__Task to carry out__
The expected output is exactly the lines below, starting at the line with "r (h s) b -> p" and ending at the line with "p.weights, p.back, p.px[g])", both included; no other line belongs in it.
:: Records supplied ::
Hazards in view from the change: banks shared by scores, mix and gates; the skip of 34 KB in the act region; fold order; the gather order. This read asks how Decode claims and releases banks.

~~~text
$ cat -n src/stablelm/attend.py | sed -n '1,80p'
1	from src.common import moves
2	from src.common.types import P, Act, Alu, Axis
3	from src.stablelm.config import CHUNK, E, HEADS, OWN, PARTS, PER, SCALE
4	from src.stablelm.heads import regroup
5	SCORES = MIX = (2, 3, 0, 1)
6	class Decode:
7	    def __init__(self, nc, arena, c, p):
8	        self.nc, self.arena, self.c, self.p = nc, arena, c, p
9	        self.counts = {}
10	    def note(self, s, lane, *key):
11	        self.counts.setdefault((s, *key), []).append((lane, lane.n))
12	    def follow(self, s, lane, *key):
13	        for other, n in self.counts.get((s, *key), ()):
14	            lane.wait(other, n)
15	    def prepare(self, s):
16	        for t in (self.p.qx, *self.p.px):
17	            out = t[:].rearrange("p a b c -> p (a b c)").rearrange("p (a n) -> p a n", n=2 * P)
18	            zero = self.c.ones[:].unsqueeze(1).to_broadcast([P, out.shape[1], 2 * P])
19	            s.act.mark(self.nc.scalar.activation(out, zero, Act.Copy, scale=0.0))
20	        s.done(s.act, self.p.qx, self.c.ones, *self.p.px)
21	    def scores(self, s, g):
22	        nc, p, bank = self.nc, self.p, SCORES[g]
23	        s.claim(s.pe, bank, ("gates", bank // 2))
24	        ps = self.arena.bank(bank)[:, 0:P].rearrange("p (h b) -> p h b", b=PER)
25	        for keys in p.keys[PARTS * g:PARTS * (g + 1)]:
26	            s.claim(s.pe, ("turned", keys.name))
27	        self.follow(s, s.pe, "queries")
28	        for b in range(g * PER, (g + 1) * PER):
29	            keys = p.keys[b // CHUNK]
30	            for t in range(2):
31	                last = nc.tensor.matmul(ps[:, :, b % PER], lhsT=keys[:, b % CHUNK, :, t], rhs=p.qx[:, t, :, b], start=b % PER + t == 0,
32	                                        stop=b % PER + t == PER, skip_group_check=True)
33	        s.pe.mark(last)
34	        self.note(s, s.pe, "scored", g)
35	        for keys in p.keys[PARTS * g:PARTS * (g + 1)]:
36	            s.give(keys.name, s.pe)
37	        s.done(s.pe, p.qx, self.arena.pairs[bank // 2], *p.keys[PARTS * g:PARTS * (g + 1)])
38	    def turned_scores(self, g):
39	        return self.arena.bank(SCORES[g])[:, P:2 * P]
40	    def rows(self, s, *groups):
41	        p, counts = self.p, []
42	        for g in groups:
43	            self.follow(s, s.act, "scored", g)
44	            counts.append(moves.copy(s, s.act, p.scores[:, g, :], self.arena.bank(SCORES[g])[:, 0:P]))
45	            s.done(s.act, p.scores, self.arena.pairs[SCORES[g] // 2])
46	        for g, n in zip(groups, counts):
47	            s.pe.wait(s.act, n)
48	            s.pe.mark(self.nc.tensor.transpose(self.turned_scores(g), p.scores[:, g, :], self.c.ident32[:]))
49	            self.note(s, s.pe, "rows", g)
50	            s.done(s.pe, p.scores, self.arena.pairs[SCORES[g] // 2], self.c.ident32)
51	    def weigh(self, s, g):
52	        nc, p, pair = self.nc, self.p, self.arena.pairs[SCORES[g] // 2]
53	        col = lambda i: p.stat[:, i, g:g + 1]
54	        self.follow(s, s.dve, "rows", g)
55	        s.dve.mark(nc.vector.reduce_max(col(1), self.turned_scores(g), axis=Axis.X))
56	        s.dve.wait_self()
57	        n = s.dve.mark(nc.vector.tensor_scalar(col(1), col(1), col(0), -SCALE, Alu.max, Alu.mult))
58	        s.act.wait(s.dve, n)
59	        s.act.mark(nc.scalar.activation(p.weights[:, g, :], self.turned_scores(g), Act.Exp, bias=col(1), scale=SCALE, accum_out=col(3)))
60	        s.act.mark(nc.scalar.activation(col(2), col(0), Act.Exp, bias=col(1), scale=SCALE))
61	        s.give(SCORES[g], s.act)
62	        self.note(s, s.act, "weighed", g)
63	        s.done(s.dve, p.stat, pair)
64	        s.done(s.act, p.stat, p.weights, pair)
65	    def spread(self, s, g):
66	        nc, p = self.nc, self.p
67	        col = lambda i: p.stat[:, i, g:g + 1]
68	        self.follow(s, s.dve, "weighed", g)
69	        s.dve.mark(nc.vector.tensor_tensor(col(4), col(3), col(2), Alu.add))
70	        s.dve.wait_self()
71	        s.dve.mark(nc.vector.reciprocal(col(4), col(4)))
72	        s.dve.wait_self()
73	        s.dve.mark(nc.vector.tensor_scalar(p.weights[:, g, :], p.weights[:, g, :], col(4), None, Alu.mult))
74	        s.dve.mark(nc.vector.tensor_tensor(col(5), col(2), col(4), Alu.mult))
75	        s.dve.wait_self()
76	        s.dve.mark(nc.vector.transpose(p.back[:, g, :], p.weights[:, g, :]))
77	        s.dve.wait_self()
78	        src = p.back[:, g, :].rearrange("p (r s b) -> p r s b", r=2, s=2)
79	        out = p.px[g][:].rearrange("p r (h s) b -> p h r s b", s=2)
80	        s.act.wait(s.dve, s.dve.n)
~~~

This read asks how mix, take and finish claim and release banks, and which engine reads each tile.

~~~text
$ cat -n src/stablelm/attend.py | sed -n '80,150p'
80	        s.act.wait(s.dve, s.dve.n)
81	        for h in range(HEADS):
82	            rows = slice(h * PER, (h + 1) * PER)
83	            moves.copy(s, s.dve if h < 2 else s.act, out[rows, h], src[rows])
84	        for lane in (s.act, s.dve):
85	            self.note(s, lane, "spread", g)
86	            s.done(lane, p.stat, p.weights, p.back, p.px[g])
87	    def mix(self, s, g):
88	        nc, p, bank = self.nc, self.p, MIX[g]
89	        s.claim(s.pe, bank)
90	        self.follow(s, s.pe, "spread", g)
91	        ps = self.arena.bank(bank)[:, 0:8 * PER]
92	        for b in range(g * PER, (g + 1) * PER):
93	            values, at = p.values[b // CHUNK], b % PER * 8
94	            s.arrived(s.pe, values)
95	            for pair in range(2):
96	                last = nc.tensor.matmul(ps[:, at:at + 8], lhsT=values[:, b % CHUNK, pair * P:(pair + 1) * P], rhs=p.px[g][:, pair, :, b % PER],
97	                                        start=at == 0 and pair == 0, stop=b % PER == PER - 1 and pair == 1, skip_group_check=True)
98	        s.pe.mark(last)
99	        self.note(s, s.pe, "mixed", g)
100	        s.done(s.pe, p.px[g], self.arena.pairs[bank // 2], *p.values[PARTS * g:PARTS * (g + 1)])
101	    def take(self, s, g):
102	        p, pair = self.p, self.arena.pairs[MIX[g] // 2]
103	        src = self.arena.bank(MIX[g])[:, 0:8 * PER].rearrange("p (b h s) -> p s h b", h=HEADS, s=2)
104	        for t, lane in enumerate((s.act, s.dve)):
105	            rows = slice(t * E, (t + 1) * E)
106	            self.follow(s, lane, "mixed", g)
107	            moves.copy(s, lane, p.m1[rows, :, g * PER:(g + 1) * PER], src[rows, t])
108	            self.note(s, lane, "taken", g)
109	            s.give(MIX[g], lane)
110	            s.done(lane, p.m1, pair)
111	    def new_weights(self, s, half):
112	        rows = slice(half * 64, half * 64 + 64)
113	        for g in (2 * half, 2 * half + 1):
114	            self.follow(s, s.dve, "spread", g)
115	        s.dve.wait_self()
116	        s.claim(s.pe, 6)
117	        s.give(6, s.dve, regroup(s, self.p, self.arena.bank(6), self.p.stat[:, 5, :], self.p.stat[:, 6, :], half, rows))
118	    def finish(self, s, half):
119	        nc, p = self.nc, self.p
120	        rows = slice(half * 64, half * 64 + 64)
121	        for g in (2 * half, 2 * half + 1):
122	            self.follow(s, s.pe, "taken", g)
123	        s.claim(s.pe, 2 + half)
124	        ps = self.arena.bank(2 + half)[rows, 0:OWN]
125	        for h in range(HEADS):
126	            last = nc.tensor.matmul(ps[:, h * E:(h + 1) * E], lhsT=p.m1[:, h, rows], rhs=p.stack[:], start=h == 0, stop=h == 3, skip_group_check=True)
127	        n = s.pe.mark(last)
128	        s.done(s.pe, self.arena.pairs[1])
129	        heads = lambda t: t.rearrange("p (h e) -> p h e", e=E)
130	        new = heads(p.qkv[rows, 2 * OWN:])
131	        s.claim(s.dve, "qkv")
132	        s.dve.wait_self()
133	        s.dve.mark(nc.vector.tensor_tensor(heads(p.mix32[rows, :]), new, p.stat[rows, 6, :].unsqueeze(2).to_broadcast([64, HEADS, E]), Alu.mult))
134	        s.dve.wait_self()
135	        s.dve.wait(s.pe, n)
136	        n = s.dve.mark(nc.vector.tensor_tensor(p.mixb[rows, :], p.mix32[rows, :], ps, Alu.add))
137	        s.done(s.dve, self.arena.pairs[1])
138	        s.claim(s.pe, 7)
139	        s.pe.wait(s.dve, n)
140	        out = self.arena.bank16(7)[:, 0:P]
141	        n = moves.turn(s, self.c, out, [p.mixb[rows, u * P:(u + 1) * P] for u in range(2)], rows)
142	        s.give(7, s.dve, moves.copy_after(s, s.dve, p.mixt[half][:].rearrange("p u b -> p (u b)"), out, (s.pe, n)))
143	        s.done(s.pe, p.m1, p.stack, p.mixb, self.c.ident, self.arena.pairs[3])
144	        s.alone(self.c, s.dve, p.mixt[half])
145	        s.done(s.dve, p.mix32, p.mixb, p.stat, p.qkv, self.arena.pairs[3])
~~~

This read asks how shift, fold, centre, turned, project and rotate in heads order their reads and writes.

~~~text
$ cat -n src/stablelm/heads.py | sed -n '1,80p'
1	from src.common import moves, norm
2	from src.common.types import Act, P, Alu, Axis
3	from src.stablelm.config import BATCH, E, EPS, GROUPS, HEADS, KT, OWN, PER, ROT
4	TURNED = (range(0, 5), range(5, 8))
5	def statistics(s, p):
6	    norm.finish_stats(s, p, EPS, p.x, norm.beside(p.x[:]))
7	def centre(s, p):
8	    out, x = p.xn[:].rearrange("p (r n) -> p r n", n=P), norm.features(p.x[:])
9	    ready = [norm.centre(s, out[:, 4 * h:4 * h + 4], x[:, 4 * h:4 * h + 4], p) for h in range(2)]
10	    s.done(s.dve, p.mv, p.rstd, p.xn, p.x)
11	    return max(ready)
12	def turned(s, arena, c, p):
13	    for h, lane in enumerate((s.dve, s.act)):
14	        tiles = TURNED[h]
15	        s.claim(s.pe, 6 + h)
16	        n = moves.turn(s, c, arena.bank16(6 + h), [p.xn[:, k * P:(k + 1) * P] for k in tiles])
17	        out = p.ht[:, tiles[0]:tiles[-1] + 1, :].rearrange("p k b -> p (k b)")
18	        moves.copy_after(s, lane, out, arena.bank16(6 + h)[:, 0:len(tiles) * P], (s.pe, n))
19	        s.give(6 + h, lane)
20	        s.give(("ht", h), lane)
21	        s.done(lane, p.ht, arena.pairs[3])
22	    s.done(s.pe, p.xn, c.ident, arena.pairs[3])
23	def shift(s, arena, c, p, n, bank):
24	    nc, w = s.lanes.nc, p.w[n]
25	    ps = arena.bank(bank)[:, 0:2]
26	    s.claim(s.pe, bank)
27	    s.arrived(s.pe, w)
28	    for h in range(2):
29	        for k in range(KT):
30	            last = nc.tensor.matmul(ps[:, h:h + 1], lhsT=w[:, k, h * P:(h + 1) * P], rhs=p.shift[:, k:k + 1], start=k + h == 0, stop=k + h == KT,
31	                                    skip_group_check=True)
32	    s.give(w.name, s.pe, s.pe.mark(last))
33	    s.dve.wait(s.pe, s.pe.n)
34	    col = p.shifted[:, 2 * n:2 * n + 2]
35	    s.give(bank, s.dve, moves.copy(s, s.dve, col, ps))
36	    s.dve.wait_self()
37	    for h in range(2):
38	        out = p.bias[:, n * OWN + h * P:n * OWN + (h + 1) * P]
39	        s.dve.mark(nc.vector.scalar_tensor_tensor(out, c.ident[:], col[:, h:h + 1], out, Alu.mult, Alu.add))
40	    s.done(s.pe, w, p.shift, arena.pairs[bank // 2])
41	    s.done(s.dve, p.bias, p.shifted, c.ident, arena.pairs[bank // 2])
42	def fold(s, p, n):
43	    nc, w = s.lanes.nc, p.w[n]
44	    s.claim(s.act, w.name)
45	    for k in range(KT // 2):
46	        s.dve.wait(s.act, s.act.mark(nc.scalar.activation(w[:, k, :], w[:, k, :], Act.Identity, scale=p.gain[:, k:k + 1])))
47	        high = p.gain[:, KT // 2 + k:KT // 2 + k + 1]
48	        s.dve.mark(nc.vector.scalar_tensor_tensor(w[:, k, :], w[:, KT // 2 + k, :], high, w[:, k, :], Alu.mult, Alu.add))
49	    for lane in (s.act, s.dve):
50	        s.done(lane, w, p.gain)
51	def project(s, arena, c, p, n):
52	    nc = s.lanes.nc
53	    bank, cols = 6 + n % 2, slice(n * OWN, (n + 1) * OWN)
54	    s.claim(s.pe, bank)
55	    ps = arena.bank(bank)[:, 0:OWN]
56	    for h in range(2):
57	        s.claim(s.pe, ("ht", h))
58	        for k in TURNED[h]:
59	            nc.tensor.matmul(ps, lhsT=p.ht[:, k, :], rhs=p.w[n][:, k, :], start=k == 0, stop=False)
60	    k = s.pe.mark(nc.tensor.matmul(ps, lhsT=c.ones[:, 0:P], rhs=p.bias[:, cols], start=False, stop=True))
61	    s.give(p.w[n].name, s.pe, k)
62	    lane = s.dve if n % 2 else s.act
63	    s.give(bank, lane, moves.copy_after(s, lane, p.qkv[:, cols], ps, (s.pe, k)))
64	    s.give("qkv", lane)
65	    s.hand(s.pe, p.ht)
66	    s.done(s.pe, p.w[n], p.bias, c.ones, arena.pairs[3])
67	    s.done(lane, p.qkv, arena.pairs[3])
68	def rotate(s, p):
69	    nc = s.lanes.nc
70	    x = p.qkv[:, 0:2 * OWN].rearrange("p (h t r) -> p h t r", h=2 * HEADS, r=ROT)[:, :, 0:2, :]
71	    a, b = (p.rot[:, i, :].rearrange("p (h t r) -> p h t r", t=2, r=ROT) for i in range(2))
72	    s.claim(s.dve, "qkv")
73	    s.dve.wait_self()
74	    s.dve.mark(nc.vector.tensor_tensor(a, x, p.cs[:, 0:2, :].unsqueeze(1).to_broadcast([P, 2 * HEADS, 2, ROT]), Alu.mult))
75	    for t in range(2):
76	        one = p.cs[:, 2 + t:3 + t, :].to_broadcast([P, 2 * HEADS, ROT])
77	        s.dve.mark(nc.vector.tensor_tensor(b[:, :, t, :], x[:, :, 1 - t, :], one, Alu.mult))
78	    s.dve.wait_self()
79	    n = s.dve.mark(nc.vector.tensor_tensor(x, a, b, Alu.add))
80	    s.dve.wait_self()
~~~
:::
__Solved problem__
79	        out = p.px[g][:].rearrange("p r (h s) b -> p h r s b", s=2)
80	        s.act.wait(s.dve, s.dve.n)
~~~

This read asks how mix, take and finish claim and release banks, and which engine reads each tile.

~~~text
$ cat -n src/stablelm/attend.py | sed -n '80,150p'
80	        s.act.wait(s.dve, s.dve.n)
81	        for h in range(HEADS):
82	            rows = slice(h * PER, (h + 1) * PER)
83	            moves.copy(s, s.dve if h < 2 else s.act, out[rows, h], src[rows])
84	        for lane in (s.act, s.dve):
85	            self.note(s, lane, "spread", g)
86	            s.done(lane, p.stat, p.weights, p.back, p.px[g])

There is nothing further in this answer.